[Opening Dataset content section]
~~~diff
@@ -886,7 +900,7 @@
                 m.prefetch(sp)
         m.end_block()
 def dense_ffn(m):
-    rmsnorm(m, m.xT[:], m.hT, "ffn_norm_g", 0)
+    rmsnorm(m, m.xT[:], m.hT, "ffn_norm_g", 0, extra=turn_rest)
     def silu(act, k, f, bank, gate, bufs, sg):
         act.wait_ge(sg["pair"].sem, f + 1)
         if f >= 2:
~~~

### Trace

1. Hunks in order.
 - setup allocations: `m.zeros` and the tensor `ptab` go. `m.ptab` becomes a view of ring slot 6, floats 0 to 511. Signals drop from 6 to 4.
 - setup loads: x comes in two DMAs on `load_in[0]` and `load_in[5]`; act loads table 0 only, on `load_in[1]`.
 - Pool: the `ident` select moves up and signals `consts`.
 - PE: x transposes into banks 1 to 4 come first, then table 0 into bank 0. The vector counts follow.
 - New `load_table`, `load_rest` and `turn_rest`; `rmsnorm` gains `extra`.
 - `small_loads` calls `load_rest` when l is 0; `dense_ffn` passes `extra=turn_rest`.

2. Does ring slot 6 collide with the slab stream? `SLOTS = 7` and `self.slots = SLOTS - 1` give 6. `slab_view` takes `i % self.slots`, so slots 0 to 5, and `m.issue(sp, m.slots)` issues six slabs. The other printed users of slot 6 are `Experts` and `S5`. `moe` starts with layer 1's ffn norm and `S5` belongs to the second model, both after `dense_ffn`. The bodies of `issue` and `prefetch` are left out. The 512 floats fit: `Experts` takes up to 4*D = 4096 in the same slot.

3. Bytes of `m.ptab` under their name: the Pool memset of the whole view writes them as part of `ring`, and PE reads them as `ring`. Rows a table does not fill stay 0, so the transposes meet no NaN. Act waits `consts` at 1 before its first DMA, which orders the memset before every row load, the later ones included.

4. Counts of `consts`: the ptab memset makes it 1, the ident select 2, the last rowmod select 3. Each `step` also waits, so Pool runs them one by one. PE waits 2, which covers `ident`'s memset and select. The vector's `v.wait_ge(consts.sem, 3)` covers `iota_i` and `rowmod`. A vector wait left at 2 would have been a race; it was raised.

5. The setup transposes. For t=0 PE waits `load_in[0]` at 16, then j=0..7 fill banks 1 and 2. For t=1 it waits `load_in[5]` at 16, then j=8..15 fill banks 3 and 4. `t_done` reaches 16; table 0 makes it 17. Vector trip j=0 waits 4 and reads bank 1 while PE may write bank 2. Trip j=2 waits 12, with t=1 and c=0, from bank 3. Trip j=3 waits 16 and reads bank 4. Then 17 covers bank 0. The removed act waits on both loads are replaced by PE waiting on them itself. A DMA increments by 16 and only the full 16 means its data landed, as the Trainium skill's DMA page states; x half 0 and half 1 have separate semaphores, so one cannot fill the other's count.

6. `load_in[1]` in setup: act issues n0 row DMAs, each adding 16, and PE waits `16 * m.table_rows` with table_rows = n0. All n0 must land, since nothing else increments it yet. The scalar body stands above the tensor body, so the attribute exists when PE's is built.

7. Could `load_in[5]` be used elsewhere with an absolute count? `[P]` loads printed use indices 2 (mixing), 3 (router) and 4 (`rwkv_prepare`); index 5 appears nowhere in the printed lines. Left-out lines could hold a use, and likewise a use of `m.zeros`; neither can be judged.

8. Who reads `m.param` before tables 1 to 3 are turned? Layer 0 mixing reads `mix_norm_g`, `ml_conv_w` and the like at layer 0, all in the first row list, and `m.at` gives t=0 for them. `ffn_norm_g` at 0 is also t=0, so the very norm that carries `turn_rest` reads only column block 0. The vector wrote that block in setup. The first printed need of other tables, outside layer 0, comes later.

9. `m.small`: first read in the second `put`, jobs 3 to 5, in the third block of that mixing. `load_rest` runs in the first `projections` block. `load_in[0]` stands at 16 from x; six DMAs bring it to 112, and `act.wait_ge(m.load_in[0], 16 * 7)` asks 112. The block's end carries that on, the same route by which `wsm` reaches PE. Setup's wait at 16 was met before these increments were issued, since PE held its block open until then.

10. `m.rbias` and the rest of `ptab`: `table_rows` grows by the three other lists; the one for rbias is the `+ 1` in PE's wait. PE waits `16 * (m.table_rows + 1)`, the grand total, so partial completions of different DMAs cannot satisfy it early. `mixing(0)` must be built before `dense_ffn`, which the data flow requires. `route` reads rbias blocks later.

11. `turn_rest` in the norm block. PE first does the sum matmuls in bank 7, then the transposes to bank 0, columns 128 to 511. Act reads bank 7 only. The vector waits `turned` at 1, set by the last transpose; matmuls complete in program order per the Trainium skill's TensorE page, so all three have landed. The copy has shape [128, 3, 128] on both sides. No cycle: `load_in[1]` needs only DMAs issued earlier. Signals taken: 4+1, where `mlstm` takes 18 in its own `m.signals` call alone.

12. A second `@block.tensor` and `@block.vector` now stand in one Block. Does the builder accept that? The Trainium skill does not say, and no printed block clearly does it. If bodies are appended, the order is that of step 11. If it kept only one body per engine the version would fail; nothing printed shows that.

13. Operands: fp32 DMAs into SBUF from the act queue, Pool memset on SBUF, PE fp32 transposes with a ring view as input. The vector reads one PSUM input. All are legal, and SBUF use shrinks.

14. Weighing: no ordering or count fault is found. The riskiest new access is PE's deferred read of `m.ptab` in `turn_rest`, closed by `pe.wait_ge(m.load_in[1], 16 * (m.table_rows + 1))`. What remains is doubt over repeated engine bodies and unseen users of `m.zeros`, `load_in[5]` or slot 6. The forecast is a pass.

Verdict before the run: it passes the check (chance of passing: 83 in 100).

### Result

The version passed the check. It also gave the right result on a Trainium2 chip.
[Closing Dataset content section]
Your reply must repeat the records above exactly and in full.

# Exercise response:
~~~diff
@@ -886,7 +900,7 @@
                 m.prefetch(sp)
         m.end_block()
 def dense_ffn(m):
-    rmsnorm(m, m.xT[:], m.hT, "ffn_norm_g", 0)
+    rmsnorm(m, m.xT[:], m.hT, "ffn_norm_g", 0, extra=turn_rest)
     def silu(act, k, f, bank, gate, bufs, sg):
         act.wait_ge(sg["pair"].sem, f + 1)
         if f >= 2:
~~~

### Trace

1. Hunks in order.
 - setup allocations: `m.zeros` and the tensor `ptab` go. `m.ptab` becomes a view of ring slot 6, floats 0 to 511. Signals drop from 6 to 4.
 - setup loads: x comes in two DMAs on `load_in[0]` and `load_in[5]`; act loads table 0 only, on `load_in[1]`.
 - Pool: the `ident` select moves up and signals `consts`.
 - PE: x transposes into banks 1 to 4 come first, then table 0 into bank 0. The vector counts follow.
 - New `load_table`, `load_rest` and `turn_rest`; `rmsnorm` gains `extra`.
 - `small_loads` calls `load_rest` when l is 0; `dense_ffn` passes `extra=turn_rest`.

2. Does ring slot 6 collide with the slab stream? `SLOTS = 7` and `self.slots = SLOTS - 1` give 6. `slab_view` takes `i % self.slots`, so slots 0 to 5, and `m.issue(sp, m.slots)` issues six slabs. The other printed users of slot 6 are `Experts` and `S5`. `moe` starts with layer 1's ffn norm and `S5` belongs to the second model, both after `dense_ffn`. The bodies of `issue` and `prefetch` are left out. The 512 floats fit: `Experts` takes up to 4*D = 4096 in the same slot.

3. Bytes of `m.ptab` under their name: the Pool memset of the whole view writes them as part of `ring`, and PE reads them as `ring`. Rows a table does not fill stay 0, so the transposes meet no NaN. Act waits `consts` at 1 before its first DMA, which orders the memset before every row load, the later ones included.

4. Counts of `consts`: the ptab memset makes it 1, the ident select 2, the last rowmod select 3. Each `step` also waits, so Pool runs them one by one. PE waits 2, which covers `ident`'s memset and select. The vector's `v.wait_ge(consts.sem, 3)` covers `iota_i` and `rowmod`. A vector wait left at 2 would have been a race; it was raised.

5. The setup transposes. For t=0 PE waits `load_in[0]` at 16, then j=0..7 fill banks 1 and 2. For t=1 it waits `load_in[5]` at 16, then j=8..15 fill banks 3 and 4. `t_done` reaches 16; table 0 makes it 17. Vector trip j=0 waits 4 and reads bank 1 while PE may write bank 2. Trip j=2 waits 12, with t=1 and c=0, from bank 3. Trip j=3 waits 16 and reads bank 4. Then 17 covers bank 0. The removed act waits on both loads are replaced by PE waiting on them itself. A DMA increments by 16 and only the full 16 means its data landed, as the Trainium skill's DMA page states; x half 0 and half 1 have separate semaphores, so one cannot fill the other's count.

6. `load_in[1]` in setup: act issues n0 row DMAs, each adding 16, and PE waits `16 * m.table_rows` with table_rows = n0. All n0 must land, since nothing else increments it yet. The scalar body stands above the tensor body, so the attribute exists when PE's is built.

7. Could `load_in[5]` be used elsewhere with an absolute count? `[P]` loads printed use indices 2 (mixing), 3 (router) and 4 (`rwkv_prepare`); index 5 appears nowhere in the printed lines. Left-out lines could hold a use, and likewise a use of `m.zeros`; neither can be judged.

8. Who reads `m.param` before tables 1 to 3 are turned? Layer 0 mixing reads `mix_norm_g`, `ml_conv_w` and the like at layer 0, all in the first row list, and `m.at` gives t=0 for them. `ffn_norm_g` at 0 is also t=0, so the very norm that carries `turn_rest` reads only column block 0. The vector wrote that block in setup. The first printed need of other tables, outside layer 0, comes later.

9. `m.small`: first read in the second `put`, jobs 3 to 5, in the third block of that mixing. `load_rest` runs in the first `projections` block. `load_in[0]` stands at 16 from x; six DMAs bring it to 112, and `act.wait_ge(m.load_in[0], 16 * 7)` asks 112. The block's end carries that on, the same route by which `wsm` reaches PE. Setup's wait at 16 was met before these increments were issued, since PE held its block open until then.

10. `m.rbias` and the rest of `ptab`: `table_rows` grows by the three other lists; the one for rbias is the `+ 1` in PE's wait. PE waits `16 * (m.table_rows + 1)`, the grand total, so partial completions of different DMAs cannot satisfy it early. `mixing(0)` must be built before `dense_ffn`, which the data flow requires. `route` reads rbias blocks later.

11. `turn_rest` in the norm block. PE first does the sum matmuls in bank 7, then the transposes to bank 0, columns 128 to 511. Act reads bank 7 only. The vector waits `turned` at 1, set by the last transpose; matmuls complete in program order per the Trainium skill's TensorE page, so all three have landed. The copy has shape [128, 3, 128] on both sides. No cycle: `load_in[1]` needs only DMAs issued earlier. Signals taken: 4+1, where `mlstm` takes 18 in its own `m.signals` call alone.

12. A second `@block.tensor` and `@block.vector` now stand in one Block. Does the builder accept that? The Trainium skill does not say, and no printed block clearly does it. If bodies are appended, the order is that of step 11. If it kept only one body per engine the version would fail; nothing printed shows that.

13. Operands: fp32 DMAs into SBUF from the act queue, Pool memset on SBUF, PE fp32 transposes with a ring view as input. The vector reads one PSUM input. All are legal, and SBUF use shrinks.

14. Weighing: no ordering or count fault is found. The riskiest new access is PE's deferred read of `m.ptab` in `turn_rest`, closed by `pe.wait_ge(m.load_in[1], 16 * (m.table_rows + 1))`. What remains is doubt over repeated engine bodies and unseen users of `m.zeros`, `load_in[5]` or slot 6. The forecast is a pass.

Verdict before the run: it passes the check (chance of passing: 83 in 100).

### Result

The version passed the check. It also gave the right result on a Trainium2 chip.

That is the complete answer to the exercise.